**Collection entries:**
=== Begin Enclosure ===
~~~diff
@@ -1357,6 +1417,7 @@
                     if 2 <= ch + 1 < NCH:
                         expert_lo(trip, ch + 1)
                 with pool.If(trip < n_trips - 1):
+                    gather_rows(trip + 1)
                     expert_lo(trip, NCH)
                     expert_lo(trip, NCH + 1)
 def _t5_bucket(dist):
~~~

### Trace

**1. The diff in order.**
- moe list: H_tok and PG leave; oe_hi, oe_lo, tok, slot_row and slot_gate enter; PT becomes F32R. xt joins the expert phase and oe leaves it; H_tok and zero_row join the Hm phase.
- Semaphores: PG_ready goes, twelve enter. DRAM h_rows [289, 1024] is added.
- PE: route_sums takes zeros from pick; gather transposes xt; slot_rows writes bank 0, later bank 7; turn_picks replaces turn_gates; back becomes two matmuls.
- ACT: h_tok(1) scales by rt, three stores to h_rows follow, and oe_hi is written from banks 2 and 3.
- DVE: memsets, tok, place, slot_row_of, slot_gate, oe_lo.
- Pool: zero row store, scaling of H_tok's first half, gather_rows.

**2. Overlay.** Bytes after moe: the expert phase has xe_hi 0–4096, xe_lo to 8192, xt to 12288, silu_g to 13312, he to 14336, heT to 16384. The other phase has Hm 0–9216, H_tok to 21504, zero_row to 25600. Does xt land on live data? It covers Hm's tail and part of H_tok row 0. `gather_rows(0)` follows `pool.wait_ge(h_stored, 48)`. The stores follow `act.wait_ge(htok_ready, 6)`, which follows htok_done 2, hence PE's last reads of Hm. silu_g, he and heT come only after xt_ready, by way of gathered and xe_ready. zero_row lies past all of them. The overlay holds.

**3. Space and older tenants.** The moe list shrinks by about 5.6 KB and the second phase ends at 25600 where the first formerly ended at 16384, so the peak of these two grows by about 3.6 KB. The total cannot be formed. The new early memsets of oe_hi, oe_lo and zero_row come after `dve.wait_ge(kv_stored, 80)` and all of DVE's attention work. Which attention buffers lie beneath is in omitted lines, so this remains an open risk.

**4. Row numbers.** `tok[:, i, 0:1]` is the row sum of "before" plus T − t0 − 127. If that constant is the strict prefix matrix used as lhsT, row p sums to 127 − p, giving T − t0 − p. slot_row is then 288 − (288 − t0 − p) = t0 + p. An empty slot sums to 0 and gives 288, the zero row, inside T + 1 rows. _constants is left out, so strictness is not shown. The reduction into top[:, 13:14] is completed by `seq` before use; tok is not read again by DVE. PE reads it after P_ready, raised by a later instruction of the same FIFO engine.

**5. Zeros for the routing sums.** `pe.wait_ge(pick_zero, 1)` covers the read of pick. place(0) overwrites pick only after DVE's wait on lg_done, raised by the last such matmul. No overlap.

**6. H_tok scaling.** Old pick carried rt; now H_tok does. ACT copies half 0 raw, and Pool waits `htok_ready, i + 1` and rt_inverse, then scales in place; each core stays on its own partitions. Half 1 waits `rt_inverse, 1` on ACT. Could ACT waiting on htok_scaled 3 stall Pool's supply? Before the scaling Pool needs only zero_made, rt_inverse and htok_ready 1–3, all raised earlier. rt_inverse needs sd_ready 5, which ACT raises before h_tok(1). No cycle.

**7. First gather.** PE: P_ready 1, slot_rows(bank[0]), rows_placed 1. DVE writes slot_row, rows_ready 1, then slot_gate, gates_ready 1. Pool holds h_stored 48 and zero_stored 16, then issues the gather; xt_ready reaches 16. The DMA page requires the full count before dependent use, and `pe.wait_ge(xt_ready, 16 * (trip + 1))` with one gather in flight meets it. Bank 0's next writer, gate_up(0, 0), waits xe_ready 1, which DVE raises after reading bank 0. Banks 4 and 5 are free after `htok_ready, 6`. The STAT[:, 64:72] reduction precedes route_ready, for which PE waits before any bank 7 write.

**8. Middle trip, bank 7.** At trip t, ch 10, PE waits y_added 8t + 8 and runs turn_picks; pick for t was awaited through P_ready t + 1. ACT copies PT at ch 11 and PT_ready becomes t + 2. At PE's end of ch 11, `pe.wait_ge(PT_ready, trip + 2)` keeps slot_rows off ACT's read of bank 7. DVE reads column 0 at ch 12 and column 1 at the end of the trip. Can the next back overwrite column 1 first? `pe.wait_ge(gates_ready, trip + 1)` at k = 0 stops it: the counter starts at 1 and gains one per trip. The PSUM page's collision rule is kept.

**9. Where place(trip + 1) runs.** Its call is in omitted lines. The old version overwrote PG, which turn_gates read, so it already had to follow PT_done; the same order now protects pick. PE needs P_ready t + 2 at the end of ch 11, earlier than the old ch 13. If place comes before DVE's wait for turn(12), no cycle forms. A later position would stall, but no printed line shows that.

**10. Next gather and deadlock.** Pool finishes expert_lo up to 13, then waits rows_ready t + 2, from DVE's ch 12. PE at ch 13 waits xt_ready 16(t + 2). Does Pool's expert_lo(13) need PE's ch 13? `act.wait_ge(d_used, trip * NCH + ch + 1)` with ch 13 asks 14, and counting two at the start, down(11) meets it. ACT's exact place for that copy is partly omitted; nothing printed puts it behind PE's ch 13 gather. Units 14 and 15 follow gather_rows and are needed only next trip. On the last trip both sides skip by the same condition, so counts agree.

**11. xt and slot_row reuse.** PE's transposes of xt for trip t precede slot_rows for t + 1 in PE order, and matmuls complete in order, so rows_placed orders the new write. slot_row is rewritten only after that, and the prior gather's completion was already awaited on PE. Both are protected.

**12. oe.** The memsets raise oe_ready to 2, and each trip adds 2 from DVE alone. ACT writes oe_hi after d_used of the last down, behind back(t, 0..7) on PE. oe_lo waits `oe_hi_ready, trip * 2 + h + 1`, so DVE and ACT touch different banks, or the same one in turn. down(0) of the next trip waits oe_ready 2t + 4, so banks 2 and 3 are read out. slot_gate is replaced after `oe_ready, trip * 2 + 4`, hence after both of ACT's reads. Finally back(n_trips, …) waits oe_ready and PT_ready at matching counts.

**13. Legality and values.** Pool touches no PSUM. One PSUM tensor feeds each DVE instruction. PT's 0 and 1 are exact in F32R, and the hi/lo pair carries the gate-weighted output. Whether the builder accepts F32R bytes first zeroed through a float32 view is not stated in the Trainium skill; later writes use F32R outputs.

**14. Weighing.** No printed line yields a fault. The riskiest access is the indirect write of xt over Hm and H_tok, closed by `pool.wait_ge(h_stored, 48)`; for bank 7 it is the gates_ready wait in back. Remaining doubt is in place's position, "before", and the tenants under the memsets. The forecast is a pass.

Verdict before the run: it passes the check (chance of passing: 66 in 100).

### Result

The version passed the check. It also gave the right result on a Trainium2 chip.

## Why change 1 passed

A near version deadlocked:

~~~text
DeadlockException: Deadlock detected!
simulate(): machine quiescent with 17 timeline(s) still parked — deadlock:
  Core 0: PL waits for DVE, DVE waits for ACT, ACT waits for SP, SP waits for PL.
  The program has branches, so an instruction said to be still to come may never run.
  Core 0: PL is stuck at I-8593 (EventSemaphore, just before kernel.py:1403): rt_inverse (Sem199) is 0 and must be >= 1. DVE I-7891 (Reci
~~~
=== End Enclosure ===
**REQUIRED ACTION:** Using the records above, repeat exactly the lines from the first one through the line with "The overlay holds.".

**EXPECTED OUTPUT:**
~~~diff
@@ -1357,6 +1417,7 @@
                     if 2 <= ch + 1 < NCH:
                         expert_lo(trip, ch + 1)
                 with pool.If(trip < n_trips - 1):
+                    gather_rows(trip + 1)
                     expert_lo(trip, NCH)
                     expert_lo(trip, NCH + 1)
 def _t5_bucket(dist):
~~~

### Trace

**1. The diff in order.**
- moe list: H_tok and PG leave; oe_hi, oe_lo, tok, slot_row and slot_gate enter; PT becomes F32R. xt joins the expert phase and oe leaves it; H_tok and zero_row join the Hm phase.
- Semaphores: PG_ready goes, twelve enter. DRAM h_rows [289, 1024] is added.
- PE: route_sums takes zeros from pick; gather transposes xt; slot_rows writes bank 0, later bank 7; turn_picks replaces turn_gates; back becomes two matmuls.
- ACT: h_tok(1) scales by rt, three stores to h_rows follow, and oe_hi is written from banks 2 and 3.
- DVE: memsets, tok, place, slot_row_of, slot_gate, oe_lo.
- Pool: zero row store, scaling of H_tok's first half, gather_rows.

**2. Overlay.** Bytes after moe: the expert phase has xe_hi 0–4096, xe_lo to 8192, xt to 12288, silu_g to 13312, he to 14336, heT to 16384. The other phase has Hm 0–9216, H_tok to 21504, zero_row to 25600. Does xt land on live data? It covers Hm's tail and part of H_tok row 0. `gather_rows(0)` follows `pool.wait_ge(h_stored, 48)`. The stores follow `act.wait_ge(htok_ready, 6)`, which follows htok_done 2, hence PE's last reads of Hm. silu_g, he and heT come only after xt_ready, by way of gathered and xe_ready. zero_row lies past all of them. The overlay holds.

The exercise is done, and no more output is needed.